▶ [Information supplied]

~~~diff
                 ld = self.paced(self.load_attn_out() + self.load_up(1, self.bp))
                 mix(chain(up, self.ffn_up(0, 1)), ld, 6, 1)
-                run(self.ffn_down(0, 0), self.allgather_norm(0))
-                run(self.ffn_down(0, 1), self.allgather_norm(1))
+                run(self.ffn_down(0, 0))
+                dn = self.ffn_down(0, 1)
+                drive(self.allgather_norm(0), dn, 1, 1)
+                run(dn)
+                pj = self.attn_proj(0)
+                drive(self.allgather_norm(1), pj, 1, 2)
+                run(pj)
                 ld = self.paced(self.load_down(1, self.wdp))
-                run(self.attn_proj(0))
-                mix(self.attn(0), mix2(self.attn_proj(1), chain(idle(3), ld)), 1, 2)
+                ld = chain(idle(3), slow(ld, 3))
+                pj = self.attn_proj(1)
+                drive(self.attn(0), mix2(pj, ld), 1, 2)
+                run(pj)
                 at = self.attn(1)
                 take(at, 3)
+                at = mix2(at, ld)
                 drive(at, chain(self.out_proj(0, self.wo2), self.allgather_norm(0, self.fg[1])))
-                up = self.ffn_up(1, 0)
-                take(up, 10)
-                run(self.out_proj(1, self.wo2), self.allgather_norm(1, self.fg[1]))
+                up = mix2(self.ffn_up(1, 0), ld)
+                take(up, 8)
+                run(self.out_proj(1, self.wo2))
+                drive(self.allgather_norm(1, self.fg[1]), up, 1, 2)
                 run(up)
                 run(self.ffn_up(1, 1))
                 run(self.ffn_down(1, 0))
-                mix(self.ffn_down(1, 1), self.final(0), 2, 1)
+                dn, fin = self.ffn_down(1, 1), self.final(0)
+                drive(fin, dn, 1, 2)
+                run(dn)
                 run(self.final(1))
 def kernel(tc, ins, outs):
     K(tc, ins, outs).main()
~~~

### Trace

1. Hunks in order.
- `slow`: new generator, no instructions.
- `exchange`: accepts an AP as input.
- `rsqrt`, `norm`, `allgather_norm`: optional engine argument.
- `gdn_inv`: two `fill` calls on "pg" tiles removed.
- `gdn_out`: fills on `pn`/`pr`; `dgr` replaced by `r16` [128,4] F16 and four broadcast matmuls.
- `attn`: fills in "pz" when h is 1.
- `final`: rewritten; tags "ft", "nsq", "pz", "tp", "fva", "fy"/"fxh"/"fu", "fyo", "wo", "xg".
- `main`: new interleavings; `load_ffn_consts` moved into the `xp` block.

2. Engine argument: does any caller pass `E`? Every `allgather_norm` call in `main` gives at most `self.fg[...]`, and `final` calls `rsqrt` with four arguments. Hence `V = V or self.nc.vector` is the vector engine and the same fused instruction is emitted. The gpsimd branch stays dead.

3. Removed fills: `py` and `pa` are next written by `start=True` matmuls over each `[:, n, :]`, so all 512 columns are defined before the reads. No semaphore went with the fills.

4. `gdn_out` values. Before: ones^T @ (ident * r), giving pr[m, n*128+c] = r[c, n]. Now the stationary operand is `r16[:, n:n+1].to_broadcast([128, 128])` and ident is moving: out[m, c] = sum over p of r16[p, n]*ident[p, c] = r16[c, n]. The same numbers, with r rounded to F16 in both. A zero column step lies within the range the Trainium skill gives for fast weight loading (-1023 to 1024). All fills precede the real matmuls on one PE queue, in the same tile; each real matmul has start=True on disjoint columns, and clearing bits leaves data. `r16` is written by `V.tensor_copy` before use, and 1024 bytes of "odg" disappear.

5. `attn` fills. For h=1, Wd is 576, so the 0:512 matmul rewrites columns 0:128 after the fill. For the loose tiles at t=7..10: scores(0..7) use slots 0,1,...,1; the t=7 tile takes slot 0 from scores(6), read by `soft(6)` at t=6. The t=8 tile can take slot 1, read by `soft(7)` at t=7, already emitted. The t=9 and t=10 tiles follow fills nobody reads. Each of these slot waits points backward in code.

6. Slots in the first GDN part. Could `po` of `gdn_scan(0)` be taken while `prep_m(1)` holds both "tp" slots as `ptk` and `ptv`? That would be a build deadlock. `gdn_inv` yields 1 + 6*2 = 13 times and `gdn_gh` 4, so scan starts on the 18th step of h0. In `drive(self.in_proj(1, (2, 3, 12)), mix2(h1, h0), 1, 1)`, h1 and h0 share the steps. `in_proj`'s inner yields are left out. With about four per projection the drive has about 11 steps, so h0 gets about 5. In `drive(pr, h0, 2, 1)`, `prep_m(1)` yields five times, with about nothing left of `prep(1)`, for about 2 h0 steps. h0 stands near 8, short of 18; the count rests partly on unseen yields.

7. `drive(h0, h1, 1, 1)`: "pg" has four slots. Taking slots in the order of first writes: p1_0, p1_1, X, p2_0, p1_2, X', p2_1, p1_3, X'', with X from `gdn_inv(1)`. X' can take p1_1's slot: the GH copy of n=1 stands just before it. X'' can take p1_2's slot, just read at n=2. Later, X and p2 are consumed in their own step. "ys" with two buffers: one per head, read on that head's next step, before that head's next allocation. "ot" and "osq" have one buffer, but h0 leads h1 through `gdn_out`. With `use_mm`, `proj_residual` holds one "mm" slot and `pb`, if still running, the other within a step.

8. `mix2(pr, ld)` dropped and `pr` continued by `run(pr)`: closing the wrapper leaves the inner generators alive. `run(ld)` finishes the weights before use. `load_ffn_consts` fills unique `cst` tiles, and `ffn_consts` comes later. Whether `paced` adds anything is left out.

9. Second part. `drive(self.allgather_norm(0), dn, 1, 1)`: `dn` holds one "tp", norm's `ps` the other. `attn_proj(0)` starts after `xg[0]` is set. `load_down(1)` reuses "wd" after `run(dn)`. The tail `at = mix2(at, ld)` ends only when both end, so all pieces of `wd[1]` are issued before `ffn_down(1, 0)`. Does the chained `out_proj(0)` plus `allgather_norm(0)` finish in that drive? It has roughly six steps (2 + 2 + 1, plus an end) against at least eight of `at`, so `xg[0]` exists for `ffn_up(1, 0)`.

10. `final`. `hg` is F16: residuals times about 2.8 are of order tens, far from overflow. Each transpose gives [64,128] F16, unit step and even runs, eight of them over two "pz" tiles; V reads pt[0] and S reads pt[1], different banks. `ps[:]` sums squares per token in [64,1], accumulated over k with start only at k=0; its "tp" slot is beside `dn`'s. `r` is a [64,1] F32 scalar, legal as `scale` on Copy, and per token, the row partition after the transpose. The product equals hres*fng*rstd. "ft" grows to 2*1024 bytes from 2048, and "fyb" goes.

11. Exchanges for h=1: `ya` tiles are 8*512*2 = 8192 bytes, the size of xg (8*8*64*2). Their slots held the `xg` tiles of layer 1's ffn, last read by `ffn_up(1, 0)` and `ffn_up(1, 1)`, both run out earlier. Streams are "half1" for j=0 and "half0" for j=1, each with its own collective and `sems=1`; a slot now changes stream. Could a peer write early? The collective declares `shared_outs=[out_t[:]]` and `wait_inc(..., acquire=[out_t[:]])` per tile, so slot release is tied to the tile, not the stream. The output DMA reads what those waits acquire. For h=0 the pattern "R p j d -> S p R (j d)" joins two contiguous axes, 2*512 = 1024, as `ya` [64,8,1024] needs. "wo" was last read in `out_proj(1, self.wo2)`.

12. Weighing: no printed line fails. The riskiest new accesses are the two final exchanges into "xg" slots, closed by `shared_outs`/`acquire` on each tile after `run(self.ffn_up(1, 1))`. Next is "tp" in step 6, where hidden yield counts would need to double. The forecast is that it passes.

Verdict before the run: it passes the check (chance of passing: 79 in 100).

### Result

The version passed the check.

▶ [Goal of the exercise]
Where in the records does the word "rsqrt" appear? Copy each line that holds it.

▶ [Written answer]
- `rsqrt`, `norm`, `allgather_norm`: optional engine argument.
2. Engine argument: does any caller pass `E`? Every `allgather_norm` call in `main` gives at most `self.fg[...]`, and `final` calls `rsqrt` with four arguments. Hence `V = V or self.nc.vector` is the vector engine and the same fused instruction is emitted. The gpsimd branch stays dead.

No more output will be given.